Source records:
◇ ◇ ◇ ◇

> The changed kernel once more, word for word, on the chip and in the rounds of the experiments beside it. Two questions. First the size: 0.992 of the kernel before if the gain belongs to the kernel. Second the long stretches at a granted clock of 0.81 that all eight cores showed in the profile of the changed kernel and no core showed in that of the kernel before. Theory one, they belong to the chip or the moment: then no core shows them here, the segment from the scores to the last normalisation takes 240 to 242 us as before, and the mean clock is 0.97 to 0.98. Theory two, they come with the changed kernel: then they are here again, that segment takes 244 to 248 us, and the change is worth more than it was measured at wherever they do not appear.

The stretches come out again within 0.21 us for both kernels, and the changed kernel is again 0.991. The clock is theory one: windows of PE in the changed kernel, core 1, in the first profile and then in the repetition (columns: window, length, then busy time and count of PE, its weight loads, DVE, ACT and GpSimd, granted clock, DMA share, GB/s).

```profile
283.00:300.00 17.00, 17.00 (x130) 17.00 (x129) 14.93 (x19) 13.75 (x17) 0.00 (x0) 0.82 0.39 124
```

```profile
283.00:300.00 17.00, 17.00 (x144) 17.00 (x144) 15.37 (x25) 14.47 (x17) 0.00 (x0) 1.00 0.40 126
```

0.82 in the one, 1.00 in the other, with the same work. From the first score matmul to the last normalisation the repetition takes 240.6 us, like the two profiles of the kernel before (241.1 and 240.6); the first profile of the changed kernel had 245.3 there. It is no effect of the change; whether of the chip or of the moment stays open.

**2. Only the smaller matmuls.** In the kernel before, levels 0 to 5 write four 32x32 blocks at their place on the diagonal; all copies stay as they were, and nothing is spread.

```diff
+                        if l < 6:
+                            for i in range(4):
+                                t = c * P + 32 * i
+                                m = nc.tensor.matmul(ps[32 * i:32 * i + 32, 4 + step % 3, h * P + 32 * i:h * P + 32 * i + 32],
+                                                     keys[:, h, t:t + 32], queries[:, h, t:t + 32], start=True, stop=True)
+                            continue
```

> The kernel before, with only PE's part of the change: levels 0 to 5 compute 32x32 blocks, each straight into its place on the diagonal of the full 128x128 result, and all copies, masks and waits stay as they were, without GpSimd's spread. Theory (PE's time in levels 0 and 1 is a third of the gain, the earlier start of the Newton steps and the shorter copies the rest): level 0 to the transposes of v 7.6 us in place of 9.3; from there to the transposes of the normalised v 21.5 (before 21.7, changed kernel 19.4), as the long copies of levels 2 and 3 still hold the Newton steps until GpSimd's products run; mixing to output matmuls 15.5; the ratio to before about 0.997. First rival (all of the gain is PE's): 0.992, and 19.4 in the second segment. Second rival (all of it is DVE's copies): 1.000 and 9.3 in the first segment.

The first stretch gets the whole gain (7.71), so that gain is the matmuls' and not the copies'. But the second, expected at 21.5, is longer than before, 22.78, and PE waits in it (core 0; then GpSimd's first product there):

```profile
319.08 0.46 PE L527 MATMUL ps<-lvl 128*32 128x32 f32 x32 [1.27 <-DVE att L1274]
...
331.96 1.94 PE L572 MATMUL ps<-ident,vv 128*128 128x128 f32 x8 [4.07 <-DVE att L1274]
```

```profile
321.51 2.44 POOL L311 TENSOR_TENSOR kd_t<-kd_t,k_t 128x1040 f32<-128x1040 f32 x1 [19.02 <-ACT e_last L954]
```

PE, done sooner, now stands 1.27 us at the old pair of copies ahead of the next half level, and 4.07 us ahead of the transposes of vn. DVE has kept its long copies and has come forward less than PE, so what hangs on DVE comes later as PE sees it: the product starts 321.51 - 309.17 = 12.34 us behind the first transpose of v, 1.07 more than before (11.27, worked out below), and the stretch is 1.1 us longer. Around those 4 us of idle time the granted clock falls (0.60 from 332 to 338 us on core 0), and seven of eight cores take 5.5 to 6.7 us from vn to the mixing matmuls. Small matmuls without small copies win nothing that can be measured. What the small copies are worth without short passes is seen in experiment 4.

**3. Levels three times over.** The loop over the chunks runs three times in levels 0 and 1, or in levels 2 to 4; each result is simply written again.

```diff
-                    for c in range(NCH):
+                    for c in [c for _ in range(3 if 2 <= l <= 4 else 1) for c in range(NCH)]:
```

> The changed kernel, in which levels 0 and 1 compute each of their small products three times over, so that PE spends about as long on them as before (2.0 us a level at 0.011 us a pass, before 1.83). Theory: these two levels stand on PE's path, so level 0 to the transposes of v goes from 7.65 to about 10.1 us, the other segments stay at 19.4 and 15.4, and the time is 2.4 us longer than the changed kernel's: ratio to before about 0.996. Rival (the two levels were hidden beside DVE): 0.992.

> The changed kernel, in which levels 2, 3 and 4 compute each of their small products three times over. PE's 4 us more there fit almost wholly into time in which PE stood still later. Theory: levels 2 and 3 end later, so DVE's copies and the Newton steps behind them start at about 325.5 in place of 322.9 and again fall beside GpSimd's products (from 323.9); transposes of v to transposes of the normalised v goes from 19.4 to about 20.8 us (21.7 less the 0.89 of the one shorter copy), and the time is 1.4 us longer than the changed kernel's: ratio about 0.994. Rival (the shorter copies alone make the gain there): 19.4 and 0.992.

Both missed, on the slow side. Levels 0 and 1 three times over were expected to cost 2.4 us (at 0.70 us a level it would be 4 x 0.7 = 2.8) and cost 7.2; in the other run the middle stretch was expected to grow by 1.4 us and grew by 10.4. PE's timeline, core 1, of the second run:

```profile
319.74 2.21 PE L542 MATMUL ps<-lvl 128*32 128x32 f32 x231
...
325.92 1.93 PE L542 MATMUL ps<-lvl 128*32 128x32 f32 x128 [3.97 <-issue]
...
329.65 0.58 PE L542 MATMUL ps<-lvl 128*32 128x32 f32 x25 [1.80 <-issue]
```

◇ ◇ ◇ ◇

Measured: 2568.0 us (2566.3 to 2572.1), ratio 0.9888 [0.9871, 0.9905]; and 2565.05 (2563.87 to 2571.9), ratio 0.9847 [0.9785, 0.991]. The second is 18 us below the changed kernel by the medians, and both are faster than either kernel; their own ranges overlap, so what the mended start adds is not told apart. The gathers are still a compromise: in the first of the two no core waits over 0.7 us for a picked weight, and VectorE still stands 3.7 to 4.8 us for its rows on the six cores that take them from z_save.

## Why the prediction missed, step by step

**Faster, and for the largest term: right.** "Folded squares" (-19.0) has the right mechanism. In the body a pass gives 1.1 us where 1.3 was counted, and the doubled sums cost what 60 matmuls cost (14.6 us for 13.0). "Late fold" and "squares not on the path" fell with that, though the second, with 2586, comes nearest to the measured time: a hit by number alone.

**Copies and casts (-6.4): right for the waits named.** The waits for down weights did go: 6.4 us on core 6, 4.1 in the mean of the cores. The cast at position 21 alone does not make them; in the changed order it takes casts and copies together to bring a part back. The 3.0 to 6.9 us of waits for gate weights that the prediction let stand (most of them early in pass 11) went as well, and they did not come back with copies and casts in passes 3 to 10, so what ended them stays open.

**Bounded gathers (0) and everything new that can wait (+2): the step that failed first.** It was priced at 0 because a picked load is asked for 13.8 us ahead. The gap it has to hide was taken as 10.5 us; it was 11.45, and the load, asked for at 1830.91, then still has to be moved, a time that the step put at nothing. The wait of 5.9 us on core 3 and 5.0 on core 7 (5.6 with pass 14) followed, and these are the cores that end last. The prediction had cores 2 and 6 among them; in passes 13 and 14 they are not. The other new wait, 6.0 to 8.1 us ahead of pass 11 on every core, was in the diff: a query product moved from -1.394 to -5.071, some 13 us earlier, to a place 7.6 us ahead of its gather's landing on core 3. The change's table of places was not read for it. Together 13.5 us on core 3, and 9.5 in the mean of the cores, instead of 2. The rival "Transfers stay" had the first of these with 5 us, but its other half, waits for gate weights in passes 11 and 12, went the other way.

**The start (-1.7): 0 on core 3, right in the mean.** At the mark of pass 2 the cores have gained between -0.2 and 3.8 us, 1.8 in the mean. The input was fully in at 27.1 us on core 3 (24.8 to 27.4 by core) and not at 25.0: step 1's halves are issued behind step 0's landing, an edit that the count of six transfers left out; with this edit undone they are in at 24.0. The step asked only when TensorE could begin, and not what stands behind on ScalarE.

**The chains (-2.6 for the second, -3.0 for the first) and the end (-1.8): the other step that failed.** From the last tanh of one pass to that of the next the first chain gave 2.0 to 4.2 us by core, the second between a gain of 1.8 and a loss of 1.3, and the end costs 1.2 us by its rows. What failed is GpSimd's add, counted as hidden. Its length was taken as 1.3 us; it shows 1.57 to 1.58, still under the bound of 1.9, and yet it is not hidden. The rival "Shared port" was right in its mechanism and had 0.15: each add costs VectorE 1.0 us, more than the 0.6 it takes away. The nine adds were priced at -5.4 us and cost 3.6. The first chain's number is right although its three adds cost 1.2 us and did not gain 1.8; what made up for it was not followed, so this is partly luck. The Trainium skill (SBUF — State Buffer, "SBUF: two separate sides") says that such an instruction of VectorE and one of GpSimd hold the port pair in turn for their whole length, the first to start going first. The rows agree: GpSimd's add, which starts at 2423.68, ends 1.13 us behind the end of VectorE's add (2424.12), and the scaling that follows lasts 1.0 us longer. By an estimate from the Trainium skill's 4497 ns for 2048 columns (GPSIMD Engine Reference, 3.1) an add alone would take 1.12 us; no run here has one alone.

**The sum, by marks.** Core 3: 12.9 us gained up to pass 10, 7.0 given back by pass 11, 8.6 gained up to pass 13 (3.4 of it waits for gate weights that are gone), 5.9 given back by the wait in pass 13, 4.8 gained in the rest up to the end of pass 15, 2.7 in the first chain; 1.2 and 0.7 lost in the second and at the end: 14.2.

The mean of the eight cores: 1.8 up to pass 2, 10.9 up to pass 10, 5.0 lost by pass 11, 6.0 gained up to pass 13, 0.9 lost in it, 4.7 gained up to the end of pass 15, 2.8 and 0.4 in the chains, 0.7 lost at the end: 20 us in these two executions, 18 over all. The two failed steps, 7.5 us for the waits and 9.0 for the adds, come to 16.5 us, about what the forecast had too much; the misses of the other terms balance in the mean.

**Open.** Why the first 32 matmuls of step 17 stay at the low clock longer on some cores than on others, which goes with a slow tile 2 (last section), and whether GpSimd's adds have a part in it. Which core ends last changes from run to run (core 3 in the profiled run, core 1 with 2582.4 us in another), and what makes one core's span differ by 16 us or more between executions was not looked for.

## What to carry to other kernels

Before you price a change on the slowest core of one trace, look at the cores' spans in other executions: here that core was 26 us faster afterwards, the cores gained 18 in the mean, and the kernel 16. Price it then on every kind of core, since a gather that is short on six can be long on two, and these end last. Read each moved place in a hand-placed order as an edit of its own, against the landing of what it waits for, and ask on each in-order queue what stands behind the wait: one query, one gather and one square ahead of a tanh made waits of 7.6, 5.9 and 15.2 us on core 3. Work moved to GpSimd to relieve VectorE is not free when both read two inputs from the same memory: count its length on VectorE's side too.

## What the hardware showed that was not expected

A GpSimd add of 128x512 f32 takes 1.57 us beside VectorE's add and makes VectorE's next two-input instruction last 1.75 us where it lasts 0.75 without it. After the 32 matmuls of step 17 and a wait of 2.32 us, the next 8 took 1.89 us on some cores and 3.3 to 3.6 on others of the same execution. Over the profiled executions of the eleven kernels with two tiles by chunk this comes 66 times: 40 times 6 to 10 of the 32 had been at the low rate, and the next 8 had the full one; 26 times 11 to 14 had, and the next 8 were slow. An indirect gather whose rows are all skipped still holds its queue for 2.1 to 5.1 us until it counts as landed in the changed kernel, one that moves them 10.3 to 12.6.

◇ ◇ ◇ ◇

**TASK TO CARRY OUT**
In the entries above, the lines between the one holding "by number alone." and the one holding "them stays open.", inclusive, are to be printed exactly as written, and those alone.

**SOLUTION FOR THIS EXERCISE**
**Faster, and for the largest term: right.** "Folded squares" (-19.0) has the right mechanism. In the body a pass gives 1.1 us where 1.3 was counted, and the doubled sums cost what 60 matmuls cost (14.6 us for 13.0). "Late fold" and "squares not on the path" fell with that, though the second, with 2586, comes nearest to the measured time: a hit by number alone.

**Copies and casts (-6.4): right for the waits named.** The waits for down weights did go: 6.4 us on core 6, 4.1 in the mean of the cores. The cast at position 21 alone does not make them; in the changed order it takes casts and copies together to bring a part back. The 3.0 to 6.9 us of waits for gate weights that the prediction let stand (most of them early in pass 11) went as well, and they did not come back with copies and casts in passes 3 to 10, so what ended them stays open.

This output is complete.